Whenever the word "uses" turns up in a line of the data below, copy that line.

=== Extracted data ===

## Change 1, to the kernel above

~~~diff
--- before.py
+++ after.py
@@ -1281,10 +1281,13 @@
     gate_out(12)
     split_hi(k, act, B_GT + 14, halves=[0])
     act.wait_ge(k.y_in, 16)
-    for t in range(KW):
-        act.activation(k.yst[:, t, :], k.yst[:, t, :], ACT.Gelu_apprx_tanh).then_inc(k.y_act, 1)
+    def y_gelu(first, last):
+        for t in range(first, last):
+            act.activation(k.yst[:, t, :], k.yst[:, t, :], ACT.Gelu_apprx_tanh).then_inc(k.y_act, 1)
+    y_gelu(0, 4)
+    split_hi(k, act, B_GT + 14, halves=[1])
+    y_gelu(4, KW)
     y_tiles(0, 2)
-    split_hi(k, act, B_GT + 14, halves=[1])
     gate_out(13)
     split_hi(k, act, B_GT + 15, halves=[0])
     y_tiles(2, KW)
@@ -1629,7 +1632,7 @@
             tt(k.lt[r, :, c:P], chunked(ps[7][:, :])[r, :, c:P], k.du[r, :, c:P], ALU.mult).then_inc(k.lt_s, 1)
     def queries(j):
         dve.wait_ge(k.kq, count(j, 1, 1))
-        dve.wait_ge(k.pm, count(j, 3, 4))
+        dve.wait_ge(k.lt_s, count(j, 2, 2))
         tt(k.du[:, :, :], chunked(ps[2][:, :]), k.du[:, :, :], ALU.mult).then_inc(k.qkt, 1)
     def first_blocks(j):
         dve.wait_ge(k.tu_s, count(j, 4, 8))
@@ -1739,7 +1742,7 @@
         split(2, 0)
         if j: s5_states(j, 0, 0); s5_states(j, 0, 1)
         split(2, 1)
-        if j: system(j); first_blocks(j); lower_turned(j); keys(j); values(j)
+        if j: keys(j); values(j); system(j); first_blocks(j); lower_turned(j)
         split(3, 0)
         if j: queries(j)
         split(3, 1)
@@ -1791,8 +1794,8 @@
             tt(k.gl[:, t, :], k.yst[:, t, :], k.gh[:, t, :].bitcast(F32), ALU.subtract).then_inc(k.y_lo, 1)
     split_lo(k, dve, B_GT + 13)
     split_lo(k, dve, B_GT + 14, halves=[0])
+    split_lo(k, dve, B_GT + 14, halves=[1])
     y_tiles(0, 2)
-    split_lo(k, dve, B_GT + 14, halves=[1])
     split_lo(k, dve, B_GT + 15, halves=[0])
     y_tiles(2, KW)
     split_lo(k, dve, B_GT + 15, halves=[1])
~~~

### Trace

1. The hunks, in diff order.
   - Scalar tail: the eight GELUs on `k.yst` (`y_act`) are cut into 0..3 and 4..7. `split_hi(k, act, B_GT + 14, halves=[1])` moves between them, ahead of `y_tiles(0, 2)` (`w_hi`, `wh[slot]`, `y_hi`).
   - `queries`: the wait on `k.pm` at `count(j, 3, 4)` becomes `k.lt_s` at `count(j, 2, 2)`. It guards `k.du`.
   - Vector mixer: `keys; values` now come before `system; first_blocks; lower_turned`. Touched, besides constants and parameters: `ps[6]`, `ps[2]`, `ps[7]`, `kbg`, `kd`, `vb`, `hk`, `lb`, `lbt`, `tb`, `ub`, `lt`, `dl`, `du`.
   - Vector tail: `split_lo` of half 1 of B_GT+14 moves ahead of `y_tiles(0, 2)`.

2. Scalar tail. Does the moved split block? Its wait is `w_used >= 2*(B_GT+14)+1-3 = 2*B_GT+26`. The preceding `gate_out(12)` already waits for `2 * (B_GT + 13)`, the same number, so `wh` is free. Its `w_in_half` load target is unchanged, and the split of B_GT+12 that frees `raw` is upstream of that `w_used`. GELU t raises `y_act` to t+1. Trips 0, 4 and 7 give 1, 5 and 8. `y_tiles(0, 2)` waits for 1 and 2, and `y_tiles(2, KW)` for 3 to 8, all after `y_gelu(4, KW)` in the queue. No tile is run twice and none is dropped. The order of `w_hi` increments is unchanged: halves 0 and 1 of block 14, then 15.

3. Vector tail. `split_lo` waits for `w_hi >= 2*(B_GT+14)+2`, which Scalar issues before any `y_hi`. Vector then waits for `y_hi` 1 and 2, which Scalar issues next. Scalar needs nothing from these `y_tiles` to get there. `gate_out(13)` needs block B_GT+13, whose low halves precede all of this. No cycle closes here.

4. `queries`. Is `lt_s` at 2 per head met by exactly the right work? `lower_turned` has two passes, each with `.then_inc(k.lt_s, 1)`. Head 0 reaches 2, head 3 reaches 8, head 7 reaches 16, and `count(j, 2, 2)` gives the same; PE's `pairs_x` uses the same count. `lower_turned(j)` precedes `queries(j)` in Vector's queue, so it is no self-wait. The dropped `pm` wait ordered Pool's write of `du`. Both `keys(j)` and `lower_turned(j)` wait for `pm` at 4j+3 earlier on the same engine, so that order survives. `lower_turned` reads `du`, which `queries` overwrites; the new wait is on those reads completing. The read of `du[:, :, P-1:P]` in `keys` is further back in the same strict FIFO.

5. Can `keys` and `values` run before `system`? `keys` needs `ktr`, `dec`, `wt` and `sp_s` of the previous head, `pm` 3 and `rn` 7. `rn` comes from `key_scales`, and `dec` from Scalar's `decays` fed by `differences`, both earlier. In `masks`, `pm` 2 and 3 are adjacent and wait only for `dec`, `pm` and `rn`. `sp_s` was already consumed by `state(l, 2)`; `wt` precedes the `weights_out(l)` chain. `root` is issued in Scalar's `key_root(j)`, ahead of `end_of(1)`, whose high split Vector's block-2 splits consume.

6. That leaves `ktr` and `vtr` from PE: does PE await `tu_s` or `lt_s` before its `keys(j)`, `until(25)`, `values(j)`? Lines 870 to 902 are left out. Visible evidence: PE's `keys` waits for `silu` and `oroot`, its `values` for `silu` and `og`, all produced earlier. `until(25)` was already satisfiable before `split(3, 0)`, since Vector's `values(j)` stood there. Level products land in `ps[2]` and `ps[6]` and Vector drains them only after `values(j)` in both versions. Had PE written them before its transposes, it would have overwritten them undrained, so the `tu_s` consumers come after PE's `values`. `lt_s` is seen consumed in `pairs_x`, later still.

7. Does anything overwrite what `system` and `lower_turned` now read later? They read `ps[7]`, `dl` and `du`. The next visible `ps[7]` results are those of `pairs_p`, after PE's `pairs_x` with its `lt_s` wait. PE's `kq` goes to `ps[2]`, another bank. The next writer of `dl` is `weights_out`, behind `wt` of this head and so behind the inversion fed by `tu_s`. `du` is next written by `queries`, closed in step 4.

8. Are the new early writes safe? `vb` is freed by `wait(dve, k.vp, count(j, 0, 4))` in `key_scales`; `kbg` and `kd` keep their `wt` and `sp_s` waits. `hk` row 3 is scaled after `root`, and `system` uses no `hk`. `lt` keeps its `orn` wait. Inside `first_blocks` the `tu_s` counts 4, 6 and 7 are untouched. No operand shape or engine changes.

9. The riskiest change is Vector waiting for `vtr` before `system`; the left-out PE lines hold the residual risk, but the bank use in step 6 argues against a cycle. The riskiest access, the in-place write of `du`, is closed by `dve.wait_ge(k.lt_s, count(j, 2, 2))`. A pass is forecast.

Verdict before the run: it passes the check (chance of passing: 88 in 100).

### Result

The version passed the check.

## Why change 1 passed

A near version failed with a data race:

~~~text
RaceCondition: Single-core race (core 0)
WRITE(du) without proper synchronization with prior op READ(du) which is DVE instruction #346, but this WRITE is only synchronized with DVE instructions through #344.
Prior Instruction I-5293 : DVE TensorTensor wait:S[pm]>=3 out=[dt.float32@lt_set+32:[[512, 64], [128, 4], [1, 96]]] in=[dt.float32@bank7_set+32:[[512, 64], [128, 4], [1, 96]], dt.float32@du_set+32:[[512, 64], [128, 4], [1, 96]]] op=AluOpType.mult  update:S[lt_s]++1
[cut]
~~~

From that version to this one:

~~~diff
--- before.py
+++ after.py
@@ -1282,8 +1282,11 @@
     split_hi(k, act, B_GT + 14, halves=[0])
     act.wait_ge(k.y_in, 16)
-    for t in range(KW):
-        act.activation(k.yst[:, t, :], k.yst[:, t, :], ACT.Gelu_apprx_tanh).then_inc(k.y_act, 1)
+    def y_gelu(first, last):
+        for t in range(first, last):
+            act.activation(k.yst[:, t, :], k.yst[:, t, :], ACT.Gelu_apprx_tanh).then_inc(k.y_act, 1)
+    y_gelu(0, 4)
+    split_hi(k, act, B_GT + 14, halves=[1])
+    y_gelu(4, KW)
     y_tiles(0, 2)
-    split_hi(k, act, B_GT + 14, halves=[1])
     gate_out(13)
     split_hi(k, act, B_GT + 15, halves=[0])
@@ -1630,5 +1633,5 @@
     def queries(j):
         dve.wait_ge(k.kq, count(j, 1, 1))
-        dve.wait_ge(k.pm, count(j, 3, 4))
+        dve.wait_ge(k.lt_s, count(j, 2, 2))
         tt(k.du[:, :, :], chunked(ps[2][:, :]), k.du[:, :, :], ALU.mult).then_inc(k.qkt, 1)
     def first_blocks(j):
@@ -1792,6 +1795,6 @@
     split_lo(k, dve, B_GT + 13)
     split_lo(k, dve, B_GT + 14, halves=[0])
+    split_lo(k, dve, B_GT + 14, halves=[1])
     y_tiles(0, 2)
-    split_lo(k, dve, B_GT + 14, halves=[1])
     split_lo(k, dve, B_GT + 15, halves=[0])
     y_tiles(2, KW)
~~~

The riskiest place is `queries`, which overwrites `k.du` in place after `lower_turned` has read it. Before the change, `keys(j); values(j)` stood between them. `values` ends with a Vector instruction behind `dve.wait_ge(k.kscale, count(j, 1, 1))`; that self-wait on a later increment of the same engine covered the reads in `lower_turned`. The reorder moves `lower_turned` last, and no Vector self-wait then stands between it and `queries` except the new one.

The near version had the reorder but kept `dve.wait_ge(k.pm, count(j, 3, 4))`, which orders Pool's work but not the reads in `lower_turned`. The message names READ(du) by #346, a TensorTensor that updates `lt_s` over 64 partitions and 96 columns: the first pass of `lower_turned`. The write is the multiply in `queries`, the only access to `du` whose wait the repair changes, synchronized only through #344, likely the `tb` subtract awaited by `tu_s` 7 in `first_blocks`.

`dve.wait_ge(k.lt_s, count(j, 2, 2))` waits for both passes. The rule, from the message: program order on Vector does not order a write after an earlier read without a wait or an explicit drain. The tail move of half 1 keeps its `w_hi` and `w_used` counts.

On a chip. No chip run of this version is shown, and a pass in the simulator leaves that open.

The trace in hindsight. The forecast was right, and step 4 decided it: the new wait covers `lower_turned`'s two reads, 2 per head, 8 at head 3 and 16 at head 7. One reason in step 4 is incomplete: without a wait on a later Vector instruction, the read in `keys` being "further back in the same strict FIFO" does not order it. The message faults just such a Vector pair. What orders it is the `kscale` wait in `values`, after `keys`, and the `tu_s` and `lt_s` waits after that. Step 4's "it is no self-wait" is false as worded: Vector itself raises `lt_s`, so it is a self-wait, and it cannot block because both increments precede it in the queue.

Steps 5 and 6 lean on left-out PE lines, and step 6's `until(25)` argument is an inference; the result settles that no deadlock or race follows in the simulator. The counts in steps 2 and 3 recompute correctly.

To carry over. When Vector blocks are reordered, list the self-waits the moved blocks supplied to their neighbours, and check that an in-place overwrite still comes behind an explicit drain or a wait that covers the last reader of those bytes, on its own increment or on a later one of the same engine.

===

Response area:
4. `queries`. Is `lt_s` at 2 per head met by exactly the right work? `lower_turned` has two passes, each with `.then_inc(k.lt_s, 1)`. Head 0 reaches 2, head 3 reaches 8, head 7 reaches 16, and `count(j, 2, 2)` gives the same; PE's `pairs_x` uses the same count. `lower_turned(j)` precedes `queries(j)` in Vector's queue, so it is no self-wait. The dropped `pm` wait ordered Pool's write of `du`. Both `keys(j)` and `lower_turned(j)` wait for `pm` at 4j+3 earlier on the same engine, so that order survives. `lower_turned` reads `du`, which `queries` overwrites; the new wait is on those reads completing. The read of `du[:, :, P-1:P]` in `keys` is further back in the same strict FIFO.
8. Are the new early writes safe? `vb` is freed by `wait(dve, k.vp, count(j, 0, 4))` in `key_scales`; `kbg` and `kd` keep their `wt` and `sp_s` waits. `hk` row 3 is scaled after `root`, and `system` uses no `hk`. `lt` keeps its `orn` wait. Inside `first_blocks` the `tu_s` counts 4, 6 and 7 are untouched. No operand shape or engine changes.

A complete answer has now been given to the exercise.